EXERCISE REQUIREMENTS: Starting at the first line of the data below, repeat each line word for word up to and including the line with "# ... lines 149 to 163 left out".

EXERCISE DATA:
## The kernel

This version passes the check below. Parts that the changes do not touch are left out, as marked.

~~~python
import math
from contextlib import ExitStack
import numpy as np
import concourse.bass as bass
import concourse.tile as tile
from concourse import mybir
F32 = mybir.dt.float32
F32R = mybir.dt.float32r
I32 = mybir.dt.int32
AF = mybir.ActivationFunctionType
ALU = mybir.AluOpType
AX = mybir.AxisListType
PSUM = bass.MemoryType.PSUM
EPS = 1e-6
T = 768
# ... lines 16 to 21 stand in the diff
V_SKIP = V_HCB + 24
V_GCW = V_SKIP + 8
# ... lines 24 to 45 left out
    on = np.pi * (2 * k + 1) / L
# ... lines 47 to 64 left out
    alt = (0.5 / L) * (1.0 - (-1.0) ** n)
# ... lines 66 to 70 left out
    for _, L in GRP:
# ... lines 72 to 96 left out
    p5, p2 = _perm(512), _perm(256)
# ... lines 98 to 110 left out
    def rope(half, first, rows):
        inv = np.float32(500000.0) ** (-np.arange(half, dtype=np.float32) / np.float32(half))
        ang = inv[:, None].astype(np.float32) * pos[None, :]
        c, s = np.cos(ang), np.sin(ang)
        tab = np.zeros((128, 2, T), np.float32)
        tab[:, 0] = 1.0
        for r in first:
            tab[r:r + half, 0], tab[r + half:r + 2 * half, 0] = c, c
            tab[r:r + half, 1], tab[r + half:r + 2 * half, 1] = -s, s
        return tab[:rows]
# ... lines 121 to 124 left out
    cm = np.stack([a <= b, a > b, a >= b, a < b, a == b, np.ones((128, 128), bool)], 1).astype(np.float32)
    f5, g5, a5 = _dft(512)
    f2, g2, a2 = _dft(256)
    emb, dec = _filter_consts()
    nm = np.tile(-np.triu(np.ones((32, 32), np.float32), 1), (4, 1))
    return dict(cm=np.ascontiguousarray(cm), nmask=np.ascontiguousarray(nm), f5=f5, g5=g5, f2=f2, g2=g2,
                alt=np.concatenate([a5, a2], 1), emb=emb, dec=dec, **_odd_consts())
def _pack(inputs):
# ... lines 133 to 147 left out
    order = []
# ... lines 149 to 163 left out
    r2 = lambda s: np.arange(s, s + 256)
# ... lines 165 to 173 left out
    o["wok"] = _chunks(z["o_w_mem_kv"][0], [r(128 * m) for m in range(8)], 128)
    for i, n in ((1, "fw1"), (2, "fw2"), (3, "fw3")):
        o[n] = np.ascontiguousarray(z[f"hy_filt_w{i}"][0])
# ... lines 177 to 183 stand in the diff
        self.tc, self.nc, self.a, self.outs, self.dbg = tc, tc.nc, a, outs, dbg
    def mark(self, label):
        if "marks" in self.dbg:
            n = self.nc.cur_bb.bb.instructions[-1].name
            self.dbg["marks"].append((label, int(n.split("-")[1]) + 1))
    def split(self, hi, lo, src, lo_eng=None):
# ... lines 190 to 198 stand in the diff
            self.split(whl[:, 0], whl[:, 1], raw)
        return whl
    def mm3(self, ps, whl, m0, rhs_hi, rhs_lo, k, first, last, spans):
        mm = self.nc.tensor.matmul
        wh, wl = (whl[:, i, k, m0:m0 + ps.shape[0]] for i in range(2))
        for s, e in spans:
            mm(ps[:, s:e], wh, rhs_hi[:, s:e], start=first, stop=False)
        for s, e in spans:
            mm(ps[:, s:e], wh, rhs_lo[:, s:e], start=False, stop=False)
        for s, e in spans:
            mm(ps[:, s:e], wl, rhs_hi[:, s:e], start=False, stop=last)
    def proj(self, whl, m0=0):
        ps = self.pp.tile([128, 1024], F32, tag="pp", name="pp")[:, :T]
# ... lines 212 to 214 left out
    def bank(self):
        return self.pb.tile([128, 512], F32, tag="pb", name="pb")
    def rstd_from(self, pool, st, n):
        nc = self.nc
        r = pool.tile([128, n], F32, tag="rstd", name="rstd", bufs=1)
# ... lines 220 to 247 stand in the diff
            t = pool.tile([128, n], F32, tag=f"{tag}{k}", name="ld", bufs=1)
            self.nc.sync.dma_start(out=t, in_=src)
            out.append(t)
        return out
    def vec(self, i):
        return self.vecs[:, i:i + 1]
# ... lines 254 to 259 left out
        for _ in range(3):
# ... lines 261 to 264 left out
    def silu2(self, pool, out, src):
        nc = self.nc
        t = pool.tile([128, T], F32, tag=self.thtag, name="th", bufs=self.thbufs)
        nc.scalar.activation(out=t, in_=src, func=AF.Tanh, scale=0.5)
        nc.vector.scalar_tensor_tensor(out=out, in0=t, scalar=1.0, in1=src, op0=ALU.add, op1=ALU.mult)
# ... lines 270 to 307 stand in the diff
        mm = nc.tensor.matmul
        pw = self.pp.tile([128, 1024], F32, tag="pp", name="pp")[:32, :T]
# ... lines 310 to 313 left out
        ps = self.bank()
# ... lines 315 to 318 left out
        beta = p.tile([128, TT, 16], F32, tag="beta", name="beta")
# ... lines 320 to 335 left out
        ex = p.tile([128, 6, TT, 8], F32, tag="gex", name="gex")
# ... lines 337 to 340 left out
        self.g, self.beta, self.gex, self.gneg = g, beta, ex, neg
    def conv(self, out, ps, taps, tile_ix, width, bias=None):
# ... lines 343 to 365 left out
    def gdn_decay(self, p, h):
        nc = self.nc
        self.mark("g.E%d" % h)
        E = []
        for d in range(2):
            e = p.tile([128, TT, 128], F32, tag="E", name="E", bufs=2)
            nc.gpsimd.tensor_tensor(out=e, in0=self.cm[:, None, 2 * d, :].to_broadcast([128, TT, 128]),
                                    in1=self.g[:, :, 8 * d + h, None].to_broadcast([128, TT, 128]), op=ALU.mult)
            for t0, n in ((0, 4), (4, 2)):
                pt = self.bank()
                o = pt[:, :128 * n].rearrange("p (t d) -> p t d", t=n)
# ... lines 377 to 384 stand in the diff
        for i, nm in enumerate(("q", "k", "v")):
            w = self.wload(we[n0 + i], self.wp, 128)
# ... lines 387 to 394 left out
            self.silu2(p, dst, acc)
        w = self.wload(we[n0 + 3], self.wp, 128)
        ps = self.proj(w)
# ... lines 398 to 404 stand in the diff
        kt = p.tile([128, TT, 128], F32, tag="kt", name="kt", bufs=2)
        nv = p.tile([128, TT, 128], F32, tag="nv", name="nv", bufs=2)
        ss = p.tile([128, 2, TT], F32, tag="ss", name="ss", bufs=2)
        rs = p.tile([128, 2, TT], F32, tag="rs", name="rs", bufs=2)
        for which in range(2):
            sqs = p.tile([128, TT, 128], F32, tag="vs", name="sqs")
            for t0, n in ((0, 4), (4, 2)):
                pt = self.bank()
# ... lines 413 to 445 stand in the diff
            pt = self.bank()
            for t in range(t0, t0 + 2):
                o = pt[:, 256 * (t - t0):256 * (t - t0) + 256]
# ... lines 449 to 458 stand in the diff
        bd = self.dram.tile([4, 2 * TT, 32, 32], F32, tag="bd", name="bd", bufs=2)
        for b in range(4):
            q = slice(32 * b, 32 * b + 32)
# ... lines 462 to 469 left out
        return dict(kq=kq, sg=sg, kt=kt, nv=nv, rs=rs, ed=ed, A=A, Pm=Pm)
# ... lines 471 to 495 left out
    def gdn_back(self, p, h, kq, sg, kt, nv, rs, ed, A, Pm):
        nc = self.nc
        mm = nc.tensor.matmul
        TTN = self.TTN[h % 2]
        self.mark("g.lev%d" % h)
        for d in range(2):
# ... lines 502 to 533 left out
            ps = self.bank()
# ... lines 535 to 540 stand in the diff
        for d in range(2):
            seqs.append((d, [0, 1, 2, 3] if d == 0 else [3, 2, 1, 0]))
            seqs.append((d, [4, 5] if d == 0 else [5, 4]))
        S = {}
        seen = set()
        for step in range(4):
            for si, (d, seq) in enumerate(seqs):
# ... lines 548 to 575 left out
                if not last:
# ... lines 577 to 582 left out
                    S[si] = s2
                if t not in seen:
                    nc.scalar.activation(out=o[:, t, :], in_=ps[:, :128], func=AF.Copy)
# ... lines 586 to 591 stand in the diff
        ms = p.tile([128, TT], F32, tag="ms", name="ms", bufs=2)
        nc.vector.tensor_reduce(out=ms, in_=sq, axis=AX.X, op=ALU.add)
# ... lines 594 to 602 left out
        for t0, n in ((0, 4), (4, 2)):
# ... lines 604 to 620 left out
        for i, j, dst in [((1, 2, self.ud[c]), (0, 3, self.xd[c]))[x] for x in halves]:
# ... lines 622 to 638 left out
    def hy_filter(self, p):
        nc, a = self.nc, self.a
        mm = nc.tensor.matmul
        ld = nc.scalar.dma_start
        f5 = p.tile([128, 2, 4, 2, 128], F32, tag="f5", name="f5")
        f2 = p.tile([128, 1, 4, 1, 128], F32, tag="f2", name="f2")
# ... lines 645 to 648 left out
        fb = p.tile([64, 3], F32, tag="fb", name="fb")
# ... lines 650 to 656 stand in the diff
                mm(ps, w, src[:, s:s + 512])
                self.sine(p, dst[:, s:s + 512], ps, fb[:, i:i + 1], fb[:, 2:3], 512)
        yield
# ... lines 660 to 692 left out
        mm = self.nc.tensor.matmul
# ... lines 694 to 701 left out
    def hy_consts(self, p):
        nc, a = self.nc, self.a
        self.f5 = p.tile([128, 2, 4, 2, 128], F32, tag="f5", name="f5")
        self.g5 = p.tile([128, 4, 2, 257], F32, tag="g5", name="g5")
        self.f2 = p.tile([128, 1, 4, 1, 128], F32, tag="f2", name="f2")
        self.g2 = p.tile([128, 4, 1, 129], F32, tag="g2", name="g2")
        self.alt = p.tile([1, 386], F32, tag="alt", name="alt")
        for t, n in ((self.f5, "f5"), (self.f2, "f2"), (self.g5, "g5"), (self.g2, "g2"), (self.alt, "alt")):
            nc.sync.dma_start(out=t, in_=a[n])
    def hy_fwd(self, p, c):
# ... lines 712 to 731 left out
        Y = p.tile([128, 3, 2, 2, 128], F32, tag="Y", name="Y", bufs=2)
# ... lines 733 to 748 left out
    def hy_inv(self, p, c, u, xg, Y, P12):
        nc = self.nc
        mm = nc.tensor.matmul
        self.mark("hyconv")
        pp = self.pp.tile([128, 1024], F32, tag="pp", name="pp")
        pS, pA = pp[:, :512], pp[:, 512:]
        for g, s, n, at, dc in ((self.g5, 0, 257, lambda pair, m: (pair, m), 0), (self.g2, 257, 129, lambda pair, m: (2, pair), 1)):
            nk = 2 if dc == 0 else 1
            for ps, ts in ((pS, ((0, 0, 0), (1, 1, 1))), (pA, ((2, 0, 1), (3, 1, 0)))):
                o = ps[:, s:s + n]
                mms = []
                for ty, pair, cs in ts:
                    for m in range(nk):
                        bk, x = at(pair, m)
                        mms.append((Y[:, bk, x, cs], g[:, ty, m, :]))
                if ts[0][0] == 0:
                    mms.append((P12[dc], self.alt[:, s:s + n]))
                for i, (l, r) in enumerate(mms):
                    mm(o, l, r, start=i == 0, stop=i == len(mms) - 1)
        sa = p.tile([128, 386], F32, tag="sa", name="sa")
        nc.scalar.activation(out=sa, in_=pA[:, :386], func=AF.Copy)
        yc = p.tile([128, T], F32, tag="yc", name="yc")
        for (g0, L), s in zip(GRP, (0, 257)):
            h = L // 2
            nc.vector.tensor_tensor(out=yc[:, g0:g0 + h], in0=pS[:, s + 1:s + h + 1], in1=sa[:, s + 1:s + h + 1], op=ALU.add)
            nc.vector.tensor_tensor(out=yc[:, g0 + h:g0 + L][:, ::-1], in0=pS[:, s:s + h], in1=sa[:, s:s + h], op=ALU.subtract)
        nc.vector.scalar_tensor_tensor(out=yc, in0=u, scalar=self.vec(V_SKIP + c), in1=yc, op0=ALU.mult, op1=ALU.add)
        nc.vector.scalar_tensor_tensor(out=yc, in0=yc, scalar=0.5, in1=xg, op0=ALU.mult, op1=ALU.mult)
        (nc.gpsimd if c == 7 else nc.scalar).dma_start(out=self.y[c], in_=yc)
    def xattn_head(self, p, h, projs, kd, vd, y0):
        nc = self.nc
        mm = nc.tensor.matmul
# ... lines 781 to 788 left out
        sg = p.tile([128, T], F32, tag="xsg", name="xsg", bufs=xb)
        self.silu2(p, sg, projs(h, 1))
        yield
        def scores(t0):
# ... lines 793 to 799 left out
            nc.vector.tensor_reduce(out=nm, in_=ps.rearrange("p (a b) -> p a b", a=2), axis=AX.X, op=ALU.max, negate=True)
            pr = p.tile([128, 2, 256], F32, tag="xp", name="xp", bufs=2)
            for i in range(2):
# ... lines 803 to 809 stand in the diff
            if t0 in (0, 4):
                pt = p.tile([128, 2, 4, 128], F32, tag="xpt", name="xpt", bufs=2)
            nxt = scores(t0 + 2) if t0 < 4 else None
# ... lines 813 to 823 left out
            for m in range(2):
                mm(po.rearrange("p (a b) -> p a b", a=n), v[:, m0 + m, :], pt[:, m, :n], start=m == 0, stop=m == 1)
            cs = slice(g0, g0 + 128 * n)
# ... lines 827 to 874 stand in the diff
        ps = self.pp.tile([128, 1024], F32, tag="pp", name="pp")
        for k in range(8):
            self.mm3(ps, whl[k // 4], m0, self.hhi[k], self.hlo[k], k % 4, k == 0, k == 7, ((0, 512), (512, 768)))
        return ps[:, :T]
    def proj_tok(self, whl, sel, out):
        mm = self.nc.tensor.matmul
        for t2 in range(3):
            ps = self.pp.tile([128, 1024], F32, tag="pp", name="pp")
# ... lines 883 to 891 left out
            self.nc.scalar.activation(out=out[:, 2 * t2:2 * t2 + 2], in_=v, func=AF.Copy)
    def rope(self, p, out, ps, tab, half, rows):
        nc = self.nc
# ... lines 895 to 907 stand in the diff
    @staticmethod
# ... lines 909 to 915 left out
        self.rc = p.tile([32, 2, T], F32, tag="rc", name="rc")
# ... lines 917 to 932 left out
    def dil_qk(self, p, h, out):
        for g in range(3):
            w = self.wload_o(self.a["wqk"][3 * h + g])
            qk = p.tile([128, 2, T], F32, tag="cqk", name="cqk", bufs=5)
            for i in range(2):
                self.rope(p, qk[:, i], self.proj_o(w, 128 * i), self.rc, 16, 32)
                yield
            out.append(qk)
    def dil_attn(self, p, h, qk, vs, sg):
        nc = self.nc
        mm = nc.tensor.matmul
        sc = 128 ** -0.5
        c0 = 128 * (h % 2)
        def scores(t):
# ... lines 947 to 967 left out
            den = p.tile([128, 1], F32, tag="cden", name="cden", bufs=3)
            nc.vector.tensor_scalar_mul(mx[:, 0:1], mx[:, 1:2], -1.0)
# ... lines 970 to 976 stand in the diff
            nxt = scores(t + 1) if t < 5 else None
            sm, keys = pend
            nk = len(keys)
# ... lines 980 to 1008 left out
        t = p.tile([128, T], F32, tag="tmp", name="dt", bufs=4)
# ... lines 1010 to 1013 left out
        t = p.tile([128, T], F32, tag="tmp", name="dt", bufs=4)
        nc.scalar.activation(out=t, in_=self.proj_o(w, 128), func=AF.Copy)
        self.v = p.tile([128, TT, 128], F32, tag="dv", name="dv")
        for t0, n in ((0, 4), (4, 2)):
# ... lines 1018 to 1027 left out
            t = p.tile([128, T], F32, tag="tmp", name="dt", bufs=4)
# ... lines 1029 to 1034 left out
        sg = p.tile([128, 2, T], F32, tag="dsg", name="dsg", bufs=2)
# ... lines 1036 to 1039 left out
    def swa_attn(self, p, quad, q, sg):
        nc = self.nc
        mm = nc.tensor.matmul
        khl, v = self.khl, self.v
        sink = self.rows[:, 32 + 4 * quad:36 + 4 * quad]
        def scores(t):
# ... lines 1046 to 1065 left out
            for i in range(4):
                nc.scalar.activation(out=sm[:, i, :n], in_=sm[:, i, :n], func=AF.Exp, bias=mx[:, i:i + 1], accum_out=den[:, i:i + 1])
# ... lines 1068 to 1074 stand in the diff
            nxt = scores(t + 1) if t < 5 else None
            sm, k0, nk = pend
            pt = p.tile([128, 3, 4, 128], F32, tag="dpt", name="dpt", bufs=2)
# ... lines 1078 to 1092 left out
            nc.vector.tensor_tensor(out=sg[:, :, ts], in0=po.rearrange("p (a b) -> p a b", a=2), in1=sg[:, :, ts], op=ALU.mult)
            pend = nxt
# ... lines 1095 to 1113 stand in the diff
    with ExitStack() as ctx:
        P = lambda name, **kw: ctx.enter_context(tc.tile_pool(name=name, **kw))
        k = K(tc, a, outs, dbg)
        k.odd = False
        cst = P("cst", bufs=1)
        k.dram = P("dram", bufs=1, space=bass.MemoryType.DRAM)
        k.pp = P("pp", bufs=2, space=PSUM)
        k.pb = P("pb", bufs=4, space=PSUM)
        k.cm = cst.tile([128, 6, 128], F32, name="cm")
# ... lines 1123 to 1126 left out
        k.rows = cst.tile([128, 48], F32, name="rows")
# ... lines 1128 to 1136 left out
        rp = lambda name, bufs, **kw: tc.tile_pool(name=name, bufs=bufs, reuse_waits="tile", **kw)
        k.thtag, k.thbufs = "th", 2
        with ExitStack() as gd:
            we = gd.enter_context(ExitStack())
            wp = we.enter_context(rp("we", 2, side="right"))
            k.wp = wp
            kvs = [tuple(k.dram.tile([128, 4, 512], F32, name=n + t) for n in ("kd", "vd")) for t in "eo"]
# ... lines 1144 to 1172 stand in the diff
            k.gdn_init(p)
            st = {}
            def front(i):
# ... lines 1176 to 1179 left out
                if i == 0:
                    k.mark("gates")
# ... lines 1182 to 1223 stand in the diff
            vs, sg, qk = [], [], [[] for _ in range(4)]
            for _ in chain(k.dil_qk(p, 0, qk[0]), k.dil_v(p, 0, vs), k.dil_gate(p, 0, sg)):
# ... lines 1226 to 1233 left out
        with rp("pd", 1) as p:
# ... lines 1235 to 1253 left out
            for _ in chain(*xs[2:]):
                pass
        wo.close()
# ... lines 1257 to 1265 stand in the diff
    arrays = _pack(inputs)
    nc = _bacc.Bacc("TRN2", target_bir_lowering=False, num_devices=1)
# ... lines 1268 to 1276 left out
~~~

RESULT:
## The kernel

This version passes the check below. Parts that the changes do not touch are left out, as marked.

~~~python
import math
from contextlib import ExitStack
import numpy as np
import concourse.bass as bass
import concourse.tile as tile
from concourse import mybir
F32 = mybir.dt.float32
F32R = mybir.dt.float32r
I32 = mybir.dt.int32
AF = mybir.ActivationFunctionType
ALU = mybir.AluOpType
AX = mybir.AxisListType
PSUM = bass.MemoryType.PSUM
EPS = 1e-6
T = 768
# ... lines 16 to 21 stand in the diff
V_SKIP = V_HCB + 24
V_GCW = V_SKIP + 8
# ... lines 24 to 45 left out
    on = np.pi * (2 * k + 1) / L
# ... lines 47 to 64 left out
    alt = (0.5 / L) * (1.0 - (-1.0) ** n)
# ... lines 66 to 70 left out
    for _, L in GRP:
# ... lines 72 to 96 left out
    p5, p2 = _perm(512), _perm(256)
# ... lines 98 to 110 left out
    def rope(half, first, rows):
        inv = np.float32(500000.0) ** (-np.arange(half, dtype=np.float32) / np.float32(half))
        ang = inv[:, None].astype(np.float32) * pos[None, :]
        c, s = np.cos(ang), np.sin(ang)
        tab = np.zeros((128, 2, T), np.float32)
        tab[:, 0] = 1.0
        for r in first:
            tab[r:r + half, 0], tab[r + half:r + 2 * half, 0] = c, c
            tab[r:r + half, 1], tab[r + half:r + 2 * half, 1] = -s, s
        return tab[:rows]
# ... lines 121 to 124 left out
    cm = np.stack([a <= b, a > b, a >= b, a < b, a == b, np.ones((128, 128), bool)], 1).astype(np.float32)
    f5, g5, a5 = _dft(512)
    f2, g2, a2 = _dft(256)
    emb, dec = _filter_consts()
    nm = np.tile(-np.triu(np.ones((32, 32), np.float32), 1), (4, 1))
    return dict(cm=np.ascontiguousarray(cm), nmask=np.ascontiguousarray(nm), f5=f5, g5=g5, f2=f2, g2=g2,
                alt=np.concatenate([a5, a2], 1), emb=emb, dec=dec, **_odd_consts())
def _pack(inputs):
# ... lines 133 to 147 left out
    order = []
# ... lines 149 to 163 left out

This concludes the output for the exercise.